[Stored data]
=== Begin Enclosure ===

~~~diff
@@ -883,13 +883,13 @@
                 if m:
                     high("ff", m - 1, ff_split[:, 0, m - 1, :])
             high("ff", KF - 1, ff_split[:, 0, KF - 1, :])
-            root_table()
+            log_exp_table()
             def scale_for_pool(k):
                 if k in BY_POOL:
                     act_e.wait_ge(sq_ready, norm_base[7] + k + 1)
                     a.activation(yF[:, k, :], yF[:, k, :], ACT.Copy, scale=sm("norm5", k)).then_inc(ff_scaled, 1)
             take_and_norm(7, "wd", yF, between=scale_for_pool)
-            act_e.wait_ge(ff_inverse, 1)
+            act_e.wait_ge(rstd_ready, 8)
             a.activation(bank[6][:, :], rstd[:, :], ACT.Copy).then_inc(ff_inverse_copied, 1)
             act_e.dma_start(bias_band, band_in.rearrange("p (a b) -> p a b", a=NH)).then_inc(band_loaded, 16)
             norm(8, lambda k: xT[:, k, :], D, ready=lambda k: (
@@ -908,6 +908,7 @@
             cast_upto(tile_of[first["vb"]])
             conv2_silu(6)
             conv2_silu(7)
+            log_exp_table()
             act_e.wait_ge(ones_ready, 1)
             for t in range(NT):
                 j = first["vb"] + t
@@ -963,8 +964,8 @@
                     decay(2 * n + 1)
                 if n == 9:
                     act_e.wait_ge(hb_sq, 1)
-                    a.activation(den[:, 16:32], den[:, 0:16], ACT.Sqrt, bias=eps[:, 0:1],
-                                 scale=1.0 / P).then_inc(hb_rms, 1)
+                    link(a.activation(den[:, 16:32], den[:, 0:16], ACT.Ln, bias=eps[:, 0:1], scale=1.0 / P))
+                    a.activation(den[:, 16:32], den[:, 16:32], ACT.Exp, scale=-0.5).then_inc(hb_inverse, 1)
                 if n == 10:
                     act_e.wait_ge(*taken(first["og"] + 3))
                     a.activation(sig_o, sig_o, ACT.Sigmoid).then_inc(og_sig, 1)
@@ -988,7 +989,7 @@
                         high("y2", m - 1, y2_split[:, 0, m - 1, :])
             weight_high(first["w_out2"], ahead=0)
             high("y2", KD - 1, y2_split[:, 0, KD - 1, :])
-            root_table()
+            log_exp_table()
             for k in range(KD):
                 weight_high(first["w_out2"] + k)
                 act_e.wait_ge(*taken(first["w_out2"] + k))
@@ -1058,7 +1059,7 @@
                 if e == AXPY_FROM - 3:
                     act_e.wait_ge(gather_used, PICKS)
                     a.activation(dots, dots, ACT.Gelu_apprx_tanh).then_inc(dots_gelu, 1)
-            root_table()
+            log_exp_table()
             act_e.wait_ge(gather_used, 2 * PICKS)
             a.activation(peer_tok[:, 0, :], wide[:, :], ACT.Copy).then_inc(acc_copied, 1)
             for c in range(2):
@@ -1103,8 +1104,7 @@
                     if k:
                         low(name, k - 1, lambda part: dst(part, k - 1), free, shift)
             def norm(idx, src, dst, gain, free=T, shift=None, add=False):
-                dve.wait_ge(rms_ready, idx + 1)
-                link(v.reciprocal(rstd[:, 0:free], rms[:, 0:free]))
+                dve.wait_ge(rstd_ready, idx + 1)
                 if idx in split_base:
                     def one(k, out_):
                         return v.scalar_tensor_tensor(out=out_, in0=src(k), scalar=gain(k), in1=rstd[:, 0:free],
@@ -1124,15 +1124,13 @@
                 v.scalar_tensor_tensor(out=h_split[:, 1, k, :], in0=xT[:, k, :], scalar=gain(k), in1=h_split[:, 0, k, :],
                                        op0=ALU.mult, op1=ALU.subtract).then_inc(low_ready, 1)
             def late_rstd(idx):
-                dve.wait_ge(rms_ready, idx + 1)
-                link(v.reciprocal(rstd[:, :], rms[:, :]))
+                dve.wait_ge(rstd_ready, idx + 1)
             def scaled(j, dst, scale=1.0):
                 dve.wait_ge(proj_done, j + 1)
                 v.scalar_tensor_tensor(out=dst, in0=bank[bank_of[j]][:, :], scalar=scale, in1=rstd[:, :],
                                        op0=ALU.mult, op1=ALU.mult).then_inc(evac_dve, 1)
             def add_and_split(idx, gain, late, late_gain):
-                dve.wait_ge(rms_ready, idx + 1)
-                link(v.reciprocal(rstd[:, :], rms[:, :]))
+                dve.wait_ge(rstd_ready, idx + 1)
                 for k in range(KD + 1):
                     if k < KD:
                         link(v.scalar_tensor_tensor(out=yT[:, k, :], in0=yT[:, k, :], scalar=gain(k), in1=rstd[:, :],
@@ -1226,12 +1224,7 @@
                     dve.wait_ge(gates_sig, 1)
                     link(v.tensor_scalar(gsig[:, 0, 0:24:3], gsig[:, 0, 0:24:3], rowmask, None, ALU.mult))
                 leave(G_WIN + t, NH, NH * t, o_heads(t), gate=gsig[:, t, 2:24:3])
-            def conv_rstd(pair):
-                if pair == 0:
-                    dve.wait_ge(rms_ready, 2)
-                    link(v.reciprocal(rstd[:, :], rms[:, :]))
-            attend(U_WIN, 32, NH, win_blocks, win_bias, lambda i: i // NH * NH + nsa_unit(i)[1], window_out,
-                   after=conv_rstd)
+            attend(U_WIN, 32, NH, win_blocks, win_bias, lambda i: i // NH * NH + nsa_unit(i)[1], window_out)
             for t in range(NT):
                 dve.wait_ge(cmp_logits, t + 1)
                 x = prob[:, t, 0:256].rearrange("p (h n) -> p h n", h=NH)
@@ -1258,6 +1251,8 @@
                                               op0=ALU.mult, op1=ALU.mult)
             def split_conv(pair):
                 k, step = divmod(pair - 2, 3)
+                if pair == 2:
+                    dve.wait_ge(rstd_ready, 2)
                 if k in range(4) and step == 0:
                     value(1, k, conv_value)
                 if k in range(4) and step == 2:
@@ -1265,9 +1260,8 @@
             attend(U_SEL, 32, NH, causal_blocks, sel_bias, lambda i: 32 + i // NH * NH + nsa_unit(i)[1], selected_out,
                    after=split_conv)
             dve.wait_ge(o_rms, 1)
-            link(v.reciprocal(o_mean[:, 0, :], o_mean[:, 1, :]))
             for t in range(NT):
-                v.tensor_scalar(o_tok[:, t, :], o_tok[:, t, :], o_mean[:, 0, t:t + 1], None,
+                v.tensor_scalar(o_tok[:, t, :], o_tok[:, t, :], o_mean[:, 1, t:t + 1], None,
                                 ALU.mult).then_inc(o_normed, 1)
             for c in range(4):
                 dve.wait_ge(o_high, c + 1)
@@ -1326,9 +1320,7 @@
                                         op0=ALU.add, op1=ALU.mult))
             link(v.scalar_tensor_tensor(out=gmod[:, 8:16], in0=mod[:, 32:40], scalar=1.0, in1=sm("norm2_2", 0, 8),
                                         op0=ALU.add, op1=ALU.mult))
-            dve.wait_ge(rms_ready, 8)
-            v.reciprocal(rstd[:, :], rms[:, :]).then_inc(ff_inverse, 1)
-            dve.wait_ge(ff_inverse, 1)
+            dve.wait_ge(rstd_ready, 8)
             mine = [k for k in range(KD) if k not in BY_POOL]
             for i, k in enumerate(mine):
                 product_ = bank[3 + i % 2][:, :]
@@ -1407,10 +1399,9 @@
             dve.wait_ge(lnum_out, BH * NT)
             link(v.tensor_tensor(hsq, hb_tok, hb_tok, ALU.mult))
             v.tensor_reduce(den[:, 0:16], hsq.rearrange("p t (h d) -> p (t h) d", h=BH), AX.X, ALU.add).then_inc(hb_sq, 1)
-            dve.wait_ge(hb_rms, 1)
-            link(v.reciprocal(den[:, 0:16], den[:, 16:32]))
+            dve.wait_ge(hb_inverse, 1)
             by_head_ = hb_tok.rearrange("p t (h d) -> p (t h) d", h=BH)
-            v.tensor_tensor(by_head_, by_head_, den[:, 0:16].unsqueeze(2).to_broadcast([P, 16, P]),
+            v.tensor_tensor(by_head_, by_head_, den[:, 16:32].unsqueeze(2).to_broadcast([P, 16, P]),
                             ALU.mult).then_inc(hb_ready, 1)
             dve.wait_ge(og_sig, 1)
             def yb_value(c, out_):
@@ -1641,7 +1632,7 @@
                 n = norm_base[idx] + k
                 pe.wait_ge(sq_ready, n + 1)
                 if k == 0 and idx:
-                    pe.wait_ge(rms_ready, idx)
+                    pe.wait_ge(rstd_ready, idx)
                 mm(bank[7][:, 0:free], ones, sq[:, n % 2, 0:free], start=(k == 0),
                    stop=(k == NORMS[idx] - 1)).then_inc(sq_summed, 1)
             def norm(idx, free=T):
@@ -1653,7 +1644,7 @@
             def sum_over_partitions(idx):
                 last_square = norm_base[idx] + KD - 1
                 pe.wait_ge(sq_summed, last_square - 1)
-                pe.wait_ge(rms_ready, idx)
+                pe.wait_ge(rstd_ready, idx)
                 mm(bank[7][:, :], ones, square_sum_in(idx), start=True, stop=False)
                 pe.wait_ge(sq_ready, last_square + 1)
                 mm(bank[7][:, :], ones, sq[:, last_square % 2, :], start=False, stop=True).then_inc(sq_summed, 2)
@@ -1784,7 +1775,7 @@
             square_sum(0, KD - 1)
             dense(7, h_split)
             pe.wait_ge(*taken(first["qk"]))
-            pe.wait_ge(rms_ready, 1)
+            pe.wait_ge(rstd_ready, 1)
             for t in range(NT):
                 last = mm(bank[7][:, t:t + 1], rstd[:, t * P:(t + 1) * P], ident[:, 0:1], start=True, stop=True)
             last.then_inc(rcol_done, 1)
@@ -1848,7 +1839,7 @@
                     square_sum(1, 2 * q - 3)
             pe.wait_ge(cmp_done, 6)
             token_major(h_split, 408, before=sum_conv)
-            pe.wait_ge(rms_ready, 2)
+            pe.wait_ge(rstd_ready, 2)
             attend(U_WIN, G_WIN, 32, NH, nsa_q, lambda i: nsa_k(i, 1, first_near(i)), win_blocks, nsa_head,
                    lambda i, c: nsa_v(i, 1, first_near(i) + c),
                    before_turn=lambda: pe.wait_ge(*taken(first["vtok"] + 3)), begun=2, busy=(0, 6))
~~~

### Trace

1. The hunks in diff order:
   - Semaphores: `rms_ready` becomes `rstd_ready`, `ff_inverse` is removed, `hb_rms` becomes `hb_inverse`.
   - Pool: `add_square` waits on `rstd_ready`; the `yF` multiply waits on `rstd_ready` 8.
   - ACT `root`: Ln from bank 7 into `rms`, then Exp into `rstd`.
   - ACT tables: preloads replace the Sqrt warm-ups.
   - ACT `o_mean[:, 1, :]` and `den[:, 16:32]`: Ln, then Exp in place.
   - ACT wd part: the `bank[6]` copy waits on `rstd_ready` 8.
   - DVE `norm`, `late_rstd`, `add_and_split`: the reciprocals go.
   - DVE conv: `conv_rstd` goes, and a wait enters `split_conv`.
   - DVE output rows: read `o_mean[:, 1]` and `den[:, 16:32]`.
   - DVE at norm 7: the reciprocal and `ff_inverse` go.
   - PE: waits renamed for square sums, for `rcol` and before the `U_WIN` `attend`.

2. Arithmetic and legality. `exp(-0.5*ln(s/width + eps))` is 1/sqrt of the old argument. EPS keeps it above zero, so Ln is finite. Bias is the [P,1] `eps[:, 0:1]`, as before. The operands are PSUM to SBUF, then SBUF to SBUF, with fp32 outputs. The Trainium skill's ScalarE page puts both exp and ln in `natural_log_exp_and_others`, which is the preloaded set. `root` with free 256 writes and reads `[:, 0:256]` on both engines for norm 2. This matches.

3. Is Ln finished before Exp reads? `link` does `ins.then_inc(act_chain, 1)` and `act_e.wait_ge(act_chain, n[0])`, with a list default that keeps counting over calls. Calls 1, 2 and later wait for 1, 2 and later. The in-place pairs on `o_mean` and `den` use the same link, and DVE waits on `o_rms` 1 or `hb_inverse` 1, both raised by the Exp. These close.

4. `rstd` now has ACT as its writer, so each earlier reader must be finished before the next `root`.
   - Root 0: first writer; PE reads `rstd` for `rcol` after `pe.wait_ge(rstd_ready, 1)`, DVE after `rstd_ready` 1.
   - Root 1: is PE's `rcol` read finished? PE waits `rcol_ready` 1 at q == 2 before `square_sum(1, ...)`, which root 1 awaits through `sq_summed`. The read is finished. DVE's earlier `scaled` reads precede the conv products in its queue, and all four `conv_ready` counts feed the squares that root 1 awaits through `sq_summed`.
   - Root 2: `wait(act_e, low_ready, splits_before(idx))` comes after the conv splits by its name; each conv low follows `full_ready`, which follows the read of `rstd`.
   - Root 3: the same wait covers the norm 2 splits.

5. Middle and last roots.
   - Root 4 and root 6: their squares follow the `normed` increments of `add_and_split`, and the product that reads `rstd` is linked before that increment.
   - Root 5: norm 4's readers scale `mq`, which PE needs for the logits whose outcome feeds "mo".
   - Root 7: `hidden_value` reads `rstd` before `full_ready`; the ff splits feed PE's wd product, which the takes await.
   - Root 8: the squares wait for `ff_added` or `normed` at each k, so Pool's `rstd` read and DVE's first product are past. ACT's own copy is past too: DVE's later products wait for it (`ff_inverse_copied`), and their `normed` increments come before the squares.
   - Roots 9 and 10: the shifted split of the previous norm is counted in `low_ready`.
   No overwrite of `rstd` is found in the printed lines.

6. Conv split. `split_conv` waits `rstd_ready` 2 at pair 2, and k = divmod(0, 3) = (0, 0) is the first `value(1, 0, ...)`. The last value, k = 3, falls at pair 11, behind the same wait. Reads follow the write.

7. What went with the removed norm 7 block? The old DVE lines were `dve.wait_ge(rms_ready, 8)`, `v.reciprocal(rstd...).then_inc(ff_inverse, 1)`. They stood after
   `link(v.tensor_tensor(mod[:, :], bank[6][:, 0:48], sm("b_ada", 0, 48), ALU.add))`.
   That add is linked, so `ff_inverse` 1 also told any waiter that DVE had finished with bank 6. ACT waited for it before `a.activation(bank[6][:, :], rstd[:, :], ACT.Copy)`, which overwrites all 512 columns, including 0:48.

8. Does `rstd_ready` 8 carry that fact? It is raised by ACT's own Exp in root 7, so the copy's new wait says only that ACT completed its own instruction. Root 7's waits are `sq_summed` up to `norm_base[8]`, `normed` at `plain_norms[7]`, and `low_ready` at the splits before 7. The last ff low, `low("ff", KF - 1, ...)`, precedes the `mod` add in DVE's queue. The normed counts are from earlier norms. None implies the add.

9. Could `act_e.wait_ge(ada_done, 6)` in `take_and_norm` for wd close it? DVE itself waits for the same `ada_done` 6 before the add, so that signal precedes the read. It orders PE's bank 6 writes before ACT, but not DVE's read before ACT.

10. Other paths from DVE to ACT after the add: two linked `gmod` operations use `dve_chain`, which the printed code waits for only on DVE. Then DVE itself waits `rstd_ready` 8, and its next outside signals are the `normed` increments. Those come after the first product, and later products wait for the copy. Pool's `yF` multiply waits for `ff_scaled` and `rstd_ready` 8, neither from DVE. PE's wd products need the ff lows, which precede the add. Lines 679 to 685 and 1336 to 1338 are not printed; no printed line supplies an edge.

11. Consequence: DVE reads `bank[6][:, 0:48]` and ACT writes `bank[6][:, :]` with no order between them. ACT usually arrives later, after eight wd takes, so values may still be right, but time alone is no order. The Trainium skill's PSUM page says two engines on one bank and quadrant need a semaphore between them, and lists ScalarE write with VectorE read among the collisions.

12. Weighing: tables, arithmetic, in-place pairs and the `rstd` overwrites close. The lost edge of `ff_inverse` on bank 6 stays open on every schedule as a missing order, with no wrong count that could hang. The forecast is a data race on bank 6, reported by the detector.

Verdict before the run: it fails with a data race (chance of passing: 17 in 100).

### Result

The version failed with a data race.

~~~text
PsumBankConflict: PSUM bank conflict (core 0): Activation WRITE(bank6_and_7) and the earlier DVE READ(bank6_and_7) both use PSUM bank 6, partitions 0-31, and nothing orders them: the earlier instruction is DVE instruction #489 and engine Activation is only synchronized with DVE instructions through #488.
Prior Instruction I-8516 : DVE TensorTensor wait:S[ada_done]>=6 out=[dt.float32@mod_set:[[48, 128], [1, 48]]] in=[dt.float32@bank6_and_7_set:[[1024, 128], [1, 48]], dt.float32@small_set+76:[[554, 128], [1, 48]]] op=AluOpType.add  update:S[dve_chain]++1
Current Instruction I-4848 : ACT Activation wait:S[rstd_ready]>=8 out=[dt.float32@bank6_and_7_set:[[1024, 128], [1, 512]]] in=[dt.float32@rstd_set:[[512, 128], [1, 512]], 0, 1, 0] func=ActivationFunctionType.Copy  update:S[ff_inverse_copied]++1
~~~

=== End Enclosure ===

• **What is needed**:
All lines with the word "orders" need to be copied from the data above.

• **Your solution**:
9. Could `act_e.wait_ge(ada_done, 6)` in `take_and_norm` for wd close it? DVE itself waits for the same `ada_done` 6 before the add, so that signal precedes the read. It orders PE's bank 6 writes before ACT, but not DVE's read before ACT.
PsumBankConflict: PSUM bank conflict (core 0): Activation WRITE(bank6_and_7) and the earlier DVE READ(bank6_and_7) both use PSUM bank 6, partitions 0-31, and nothing orders them: the earlier instruction is DVE instruction #489 and engine Activation is only synchronized with DVE instructions through #488.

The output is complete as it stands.